> _What the task asks_: For the listing below, output exactly the lines from the line with "- 2, 3: rows 0–63 (K = 64, tile row 0)" up to and including the line with "All outputs span", and no other lines.

> _Data for review_:
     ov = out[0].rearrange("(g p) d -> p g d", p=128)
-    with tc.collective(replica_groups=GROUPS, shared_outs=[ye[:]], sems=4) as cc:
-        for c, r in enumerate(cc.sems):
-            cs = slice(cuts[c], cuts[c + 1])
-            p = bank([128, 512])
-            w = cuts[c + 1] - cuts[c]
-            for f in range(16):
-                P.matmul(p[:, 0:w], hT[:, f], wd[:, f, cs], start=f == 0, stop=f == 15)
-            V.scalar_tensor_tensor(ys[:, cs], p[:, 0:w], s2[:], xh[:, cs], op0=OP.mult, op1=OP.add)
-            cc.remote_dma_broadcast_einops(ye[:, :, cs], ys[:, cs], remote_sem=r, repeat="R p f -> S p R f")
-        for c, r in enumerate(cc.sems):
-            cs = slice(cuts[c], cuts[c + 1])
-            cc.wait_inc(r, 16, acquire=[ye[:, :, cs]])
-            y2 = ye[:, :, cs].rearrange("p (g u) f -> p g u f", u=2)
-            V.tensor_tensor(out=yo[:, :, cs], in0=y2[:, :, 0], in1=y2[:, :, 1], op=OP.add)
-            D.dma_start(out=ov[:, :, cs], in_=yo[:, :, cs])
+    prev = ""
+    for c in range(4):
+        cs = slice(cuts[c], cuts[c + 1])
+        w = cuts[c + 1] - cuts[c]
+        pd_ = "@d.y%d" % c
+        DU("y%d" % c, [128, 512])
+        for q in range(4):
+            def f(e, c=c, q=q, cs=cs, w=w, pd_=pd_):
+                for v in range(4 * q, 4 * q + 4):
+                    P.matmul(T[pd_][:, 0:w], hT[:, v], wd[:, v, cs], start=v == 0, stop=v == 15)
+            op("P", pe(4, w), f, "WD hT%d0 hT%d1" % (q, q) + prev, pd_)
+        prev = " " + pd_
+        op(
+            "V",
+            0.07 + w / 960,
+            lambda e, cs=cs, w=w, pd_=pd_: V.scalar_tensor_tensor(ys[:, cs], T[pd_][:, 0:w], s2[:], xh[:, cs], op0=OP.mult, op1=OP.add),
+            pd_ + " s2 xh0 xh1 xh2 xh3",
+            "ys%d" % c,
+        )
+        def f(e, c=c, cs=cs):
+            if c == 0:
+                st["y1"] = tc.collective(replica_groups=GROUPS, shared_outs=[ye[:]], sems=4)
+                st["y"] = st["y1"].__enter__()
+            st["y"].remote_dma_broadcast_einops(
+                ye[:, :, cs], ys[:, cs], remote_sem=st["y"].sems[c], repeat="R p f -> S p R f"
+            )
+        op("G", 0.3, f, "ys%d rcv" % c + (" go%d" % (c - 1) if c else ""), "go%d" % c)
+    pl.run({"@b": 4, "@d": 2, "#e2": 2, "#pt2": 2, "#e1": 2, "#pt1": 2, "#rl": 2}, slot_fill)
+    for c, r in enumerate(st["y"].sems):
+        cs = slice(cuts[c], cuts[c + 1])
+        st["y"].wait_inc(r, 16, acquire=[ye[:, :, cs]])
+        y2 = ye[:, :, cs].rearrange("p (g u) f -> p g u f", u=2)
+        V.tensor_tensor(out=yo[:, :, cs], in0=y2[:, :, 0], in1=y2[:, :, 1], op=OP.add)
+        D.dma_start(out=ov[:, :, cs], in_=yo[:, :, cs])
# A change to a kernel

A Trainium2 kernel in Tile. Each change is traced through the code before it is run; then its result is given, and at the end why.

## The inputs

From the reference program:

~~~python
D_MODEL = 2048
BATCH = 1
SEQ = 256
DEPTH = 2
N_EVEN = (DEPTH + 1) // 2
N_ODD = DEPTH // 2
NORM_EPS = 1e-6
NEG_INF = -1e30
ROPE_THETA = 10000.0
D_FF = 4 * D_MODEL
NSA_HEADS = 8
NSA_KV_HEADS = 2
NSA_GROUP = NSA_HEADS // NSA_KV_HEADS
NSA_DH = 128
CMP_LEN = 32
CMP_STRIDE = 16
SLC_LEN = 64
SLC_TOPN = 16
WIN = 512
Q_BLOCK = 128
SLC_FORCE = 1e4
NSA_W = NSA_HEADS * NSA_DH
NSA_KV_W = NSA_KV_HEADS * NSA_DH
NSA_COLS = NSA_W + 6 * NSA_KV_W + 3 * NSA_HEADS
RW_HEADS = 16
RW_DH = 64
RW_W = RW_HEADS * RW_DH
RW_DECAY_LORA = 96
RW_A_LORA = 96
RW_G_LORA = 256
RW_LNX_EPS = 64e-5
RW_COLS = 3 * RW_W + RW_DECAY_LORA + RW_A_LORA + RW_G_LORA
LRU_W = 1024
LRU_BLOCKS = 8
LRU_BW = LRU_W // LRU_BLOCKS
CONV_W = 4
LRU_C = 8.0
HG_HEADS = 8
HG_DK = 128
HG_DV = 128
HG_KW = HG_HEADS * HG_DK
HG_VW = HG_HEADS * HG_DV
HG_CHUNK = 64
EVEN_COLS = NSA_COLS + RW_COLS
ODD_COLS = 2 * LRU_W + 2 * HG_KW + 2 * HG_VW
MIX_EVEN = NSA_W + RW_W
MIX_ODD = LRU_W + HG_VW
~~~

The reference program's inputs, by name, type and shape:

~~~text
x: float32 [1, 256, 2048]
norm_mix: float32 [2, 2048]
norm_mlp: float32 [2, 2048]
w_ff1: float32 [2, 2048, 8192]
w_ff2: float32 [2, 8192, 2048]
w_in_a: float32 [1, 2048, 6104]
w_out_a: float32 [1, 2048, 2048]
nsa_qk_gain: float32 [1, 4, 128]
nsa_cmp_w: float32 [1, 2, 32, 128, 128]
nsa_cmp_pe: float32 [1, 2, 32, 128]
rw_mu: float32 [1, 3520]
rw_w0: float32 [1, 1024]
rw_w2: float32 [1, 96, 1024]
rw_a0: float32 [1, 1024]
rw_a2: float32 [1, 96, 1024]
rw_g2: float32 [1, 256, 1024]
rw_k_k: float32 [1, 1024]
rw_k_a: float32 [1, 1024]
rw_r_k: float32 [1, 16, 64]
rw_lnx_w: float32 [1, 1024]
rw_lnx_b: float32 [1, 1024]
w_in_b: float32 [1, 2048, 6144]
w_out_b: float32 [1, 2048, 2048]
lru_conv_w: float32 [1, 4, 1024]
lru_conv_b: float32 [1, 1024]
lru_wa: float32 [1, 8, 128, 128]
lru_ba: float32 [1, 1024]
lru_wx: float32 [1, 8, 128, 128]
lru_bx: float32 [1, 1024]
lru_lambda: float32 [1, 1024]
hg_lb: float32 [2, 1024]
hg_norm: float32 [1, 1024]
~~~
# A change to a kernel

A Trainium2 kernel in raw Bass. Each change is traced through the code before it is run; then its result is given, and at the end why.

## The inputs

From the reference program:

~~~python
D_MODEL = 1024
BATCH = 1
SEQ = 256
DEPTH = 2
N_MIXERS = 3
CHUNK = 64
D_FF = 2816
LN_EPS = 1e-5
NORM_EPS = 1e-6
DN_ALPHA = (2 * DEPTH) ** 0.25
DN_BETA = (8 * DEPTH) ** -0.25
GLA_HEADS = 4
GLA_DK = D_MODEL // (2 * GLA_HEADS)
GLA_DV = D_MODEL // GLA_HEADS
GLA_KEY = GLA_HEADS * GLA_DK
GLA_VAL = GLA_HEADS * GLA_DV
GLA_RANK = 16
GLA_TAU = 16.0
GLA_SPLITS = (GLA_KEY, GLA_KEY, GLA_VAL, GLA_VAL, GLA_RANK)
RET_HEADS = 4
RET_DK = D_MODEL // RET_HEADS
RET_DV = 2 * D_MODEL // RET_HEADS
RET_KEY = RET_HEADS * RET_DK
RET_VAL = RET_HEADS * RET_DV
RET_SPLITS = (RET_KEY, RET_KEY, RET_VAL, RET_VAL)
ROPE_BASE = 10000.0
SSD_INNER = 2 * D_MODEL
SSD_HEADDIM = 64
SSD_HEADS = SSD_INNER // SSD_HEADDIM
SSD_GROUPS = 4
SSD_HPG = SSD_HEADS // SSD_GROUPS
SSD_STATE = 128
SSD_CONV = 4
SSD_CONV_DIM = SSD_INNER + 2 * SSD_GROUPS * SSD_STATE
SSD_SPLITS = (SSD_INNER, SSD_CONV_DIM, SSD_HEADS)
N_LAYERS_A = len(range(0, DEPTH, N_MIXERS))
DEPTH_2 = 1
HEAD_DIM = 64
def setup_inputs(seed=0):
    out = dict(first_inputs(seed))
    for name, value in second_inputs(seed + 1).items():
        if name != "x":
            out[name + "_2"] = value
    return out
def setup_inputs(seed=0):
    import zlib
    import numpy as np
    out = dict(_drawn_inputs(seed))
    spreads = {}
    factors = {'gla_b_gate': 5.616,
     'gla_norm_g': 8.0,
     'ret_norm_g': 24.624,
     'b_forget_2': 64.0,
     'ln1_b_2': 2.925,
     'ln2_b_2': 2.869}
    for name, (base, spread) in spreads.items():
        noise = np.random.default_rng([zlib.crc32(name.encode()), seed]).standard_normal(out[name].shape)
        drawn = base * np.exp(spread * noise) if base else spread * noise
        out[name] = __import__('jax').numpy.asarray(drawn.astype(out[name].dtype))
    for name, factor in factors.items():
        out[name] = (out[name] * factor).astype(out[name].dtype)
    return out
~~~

...

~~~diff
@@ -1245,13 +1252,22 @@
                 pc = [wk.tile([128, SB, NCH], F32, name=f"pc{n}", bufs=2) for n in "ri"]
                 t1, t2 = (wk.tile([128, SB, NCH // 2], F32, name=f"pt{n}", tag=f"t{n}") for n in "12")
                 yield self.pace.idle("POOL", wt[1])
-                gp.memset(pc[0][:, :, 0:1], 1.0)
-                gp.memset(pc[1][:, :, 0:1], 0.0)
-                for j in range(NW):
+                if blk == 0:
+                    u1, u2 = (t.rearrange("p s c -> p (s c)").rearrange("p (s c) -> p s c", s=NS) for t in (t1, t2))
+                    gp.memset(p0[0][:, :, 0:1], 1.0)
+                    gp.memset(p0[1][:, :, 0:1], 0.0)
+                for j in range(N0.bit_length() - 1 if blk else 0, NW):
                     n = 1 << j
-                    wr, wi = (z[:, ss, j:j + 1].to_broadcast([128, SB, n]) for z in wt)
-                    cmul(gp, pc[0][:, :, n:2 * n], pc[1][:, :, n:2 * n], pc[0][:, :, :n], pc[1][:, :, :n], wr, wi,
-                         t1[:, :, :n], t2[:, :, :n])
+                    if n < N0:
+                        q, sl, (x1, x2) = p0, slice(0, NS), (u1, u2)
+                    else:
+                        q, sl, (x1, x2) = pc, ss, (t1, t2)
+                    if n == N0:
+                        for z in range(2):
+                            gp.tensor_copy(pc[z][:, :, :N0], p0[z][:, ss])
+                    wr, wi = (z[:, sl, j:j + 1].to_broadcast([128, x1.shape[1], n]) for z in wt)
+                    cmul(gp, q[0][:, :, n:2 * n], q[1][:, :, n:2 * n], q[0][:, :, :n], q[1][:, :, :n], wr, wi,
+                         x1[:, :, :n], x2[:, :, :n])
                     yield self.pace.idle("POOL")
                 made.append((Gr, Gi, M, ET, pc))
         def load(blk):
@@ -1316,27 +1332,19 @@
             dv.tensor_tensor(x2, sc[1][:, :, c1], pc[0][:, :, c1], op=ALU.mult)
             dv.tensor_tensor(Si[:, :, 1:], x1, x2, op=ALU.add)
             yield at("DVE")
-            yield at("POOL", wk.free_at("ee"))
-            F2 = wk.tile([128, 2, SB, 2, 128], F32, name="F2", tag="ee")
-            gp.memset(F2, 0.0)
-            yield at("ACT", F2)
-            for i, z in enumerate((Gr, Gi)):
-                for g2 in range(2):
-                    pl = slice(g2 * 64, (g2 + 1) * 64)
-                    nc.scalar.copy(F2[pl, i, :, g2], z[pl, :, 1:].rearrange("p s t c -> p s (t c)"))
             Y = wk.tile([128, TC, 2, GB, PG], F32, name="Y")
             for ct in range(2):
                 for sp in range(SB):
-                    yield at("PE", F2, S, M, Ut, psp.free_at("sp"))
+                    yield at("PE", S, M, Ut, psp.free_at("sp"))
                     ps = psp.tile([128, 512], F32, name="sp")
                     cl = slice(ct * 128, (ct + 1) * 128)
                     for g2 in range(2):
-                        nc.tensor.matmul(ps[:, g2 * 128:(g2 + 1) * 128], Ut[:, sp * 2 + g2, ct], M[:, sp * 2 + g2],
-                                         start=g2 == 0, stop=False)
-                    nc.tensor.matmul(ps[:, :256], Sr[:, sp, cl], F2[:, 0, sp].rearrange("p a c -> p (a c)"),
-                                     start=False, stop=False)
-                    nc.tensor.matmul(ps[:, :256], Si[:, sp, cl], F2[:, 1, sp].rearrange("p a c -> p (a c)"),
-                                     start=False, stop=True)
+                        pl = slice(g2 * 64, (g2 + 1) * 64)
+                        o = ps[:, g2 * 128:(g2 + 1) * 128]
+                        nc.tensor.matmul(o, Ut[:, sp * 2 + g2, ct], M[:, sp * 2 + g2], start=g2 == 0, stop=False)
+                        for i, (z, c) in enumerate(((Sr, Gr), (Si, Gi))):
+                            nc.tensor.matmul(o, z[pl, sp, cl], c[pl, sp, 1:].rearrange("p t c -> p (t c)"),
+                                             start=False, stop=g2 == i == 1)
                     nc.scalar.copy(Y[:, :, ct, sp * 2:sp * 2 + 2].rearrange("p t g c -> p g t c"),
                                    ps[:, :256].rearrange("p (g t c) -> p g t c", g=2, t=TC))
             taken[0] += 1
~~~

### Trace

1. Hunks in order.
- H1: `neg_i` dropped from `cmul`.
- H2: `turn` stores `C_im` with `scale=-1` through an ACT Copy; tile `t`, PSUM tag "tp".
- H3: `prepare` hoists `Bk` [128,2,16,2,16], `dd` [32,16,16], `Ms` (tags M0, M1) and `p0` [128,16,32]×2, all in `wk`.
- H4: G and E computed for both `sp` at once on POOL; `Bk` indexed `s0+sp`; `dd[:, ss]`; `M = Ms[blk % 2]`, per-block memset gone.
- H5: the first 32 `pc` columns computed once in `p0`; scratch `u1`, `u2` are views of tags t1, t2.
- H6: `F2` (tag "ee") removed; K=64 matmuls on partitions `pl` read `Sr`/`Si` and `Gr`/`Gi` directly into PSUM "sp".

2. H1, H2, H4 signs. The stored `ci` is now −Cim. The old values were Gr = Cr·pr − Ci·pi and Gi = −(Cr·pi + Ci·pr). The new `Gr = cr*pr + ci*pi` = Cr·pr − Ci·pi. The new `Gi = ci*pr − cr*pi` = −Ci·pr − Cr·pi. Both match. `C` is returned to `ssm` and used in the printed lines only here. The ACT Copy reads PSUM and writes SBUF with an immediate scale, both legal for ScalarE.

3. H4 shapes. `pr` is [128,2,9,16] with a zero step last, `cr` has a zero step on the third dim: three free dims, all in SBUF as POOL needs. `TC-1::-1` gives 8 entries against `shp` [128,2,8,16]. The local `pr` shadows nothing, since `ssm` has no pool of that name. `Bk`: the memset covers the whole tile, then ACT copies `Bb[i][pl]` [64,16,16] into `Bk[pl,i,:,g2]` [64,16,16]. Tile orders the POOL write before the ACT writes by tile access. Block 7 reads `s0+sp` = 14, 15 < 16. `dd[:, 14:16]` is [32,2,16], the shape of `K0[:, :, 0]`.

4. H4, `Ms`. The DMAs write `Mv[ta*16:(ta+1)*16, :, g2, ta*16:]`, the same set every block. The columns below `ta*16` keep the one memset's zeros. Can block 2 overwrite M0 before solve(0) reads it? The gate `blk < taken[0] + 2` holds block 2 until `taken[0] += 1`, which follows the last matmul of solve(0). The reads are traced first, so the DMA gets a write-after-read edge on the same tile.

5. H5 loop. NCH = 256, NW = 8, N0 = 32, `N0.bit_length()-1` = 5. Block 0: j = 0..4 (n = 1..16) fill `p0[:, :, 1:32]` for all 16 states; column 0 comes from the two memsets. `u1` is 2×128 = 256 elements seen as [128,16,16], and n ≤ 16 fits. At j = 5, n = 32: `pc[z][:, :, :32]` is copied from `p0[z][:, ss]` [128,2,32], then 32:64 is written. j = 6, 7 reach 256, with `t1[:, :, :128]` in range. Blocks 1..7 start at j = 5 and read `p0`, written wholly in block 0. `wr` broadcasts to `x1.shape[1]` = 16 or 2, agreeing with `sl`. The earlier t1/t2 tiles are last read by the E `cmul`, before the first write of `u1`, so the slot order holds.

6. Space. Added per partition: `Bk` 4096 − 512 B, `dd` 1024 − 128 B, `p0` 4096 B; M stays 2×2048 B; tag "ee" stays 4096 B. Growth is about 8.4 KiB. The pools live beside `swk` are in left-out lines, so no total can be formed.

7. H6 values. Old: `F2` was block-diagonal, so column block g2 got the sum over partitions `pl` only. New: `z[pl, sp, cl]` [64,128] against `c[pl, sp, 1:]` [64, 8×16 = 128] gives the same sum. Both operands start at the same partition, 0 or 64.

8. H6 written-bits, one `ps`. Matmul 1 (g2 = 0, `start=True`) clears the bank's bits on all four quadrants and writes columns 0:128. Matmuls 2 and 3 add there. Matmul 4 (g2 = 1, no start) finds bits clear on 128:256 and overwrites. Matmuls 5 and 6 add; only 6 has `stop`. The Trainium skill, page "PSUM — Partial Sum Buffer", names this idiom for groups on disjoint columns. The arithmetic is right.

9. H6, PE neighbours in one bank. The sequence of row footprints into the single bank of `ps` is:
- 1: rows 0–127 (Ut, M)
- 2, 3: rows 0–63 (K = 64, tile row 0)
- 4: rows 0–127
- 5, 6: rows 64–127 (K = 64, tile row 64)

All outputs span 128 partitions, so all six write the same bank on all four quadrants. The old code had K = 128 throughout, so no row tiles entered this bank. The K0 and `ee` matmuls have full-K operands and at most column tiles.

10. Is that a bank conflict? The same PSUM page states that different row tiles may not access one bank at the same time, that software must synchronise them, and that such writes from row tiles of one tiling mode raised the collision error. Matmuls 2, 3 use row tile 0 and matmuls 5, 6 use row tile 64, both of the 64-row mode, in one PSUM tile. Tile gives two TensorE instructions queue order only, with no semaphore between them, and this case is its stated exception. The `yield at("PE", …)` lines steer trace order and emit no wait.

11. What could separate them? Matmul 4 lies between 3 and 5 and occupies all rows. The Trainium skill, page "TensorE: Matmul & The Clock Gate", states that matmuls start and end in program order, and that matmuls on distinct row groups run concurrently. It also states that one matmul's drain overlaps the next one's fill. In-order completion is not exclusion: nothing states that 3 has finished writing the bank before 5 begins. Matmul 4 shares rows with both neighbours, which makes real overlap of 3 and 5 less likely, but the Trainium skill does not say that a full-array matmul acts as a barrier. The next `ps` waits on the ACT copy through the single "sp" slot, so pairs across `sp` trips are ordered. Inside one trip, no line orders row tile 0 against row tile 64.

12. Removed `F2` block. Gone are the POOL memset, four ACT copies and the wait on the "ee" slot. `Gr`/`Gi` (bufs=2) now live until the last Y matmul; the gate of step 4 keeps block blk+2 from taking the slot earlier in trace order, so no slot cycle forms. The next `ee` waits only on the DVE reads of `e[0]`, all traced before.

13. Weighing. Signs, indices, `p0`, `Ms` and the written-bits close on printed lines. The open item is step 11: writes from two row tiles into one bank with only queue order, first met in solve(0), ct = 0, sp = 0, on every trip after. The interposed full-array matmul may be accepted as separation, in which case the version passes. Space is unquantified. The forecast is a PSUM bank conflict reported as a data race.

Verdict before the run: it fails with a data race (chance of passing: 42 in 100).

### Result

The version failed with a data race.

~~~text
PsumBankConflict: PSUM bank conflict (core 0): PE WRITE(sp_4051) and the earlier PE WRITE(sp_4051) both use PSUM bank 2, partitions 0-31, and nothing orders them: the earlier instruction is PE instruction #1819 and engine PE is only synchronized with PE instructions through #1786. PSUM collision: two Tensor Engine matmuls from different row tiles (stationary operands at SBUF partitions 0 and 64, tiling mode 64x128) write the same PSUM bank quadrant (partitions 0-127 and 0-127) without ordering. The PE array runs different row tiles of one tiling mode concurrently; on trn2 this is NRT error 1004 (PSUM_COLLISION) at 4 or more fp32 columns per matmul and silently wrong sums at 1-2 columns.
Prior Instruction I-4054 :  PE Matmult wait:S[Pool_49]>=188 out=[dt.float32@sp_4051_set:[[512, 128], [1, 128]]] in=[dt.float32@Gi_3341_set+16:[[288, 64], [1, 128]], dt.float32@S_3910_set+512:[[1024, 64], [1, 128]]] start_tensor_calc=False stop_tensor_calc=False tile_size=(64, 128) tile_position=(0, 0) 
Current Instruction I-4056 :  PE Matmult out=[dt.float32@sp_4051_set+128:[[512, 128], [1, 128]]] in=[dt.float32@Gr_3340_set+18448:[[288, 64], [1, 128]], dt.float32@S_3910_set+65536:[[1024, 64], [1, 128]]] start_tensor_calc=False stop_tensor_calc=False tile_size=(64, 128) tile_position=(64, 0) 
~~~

> _Exercise answer_:
- 2, 3: rows 0–63 (K = 64, tile row 0)
- 4: rows 0–127
- 5, 6: rows 64–127 (K = 64, tile row 64)

All outputs span 128 partitions, so all six write the same bank on all four quadrants. The old code had K = 128 throughout, so no row tiles entered this bank. The K0 and `ee` matmuls have full-K operands and at most column tiles.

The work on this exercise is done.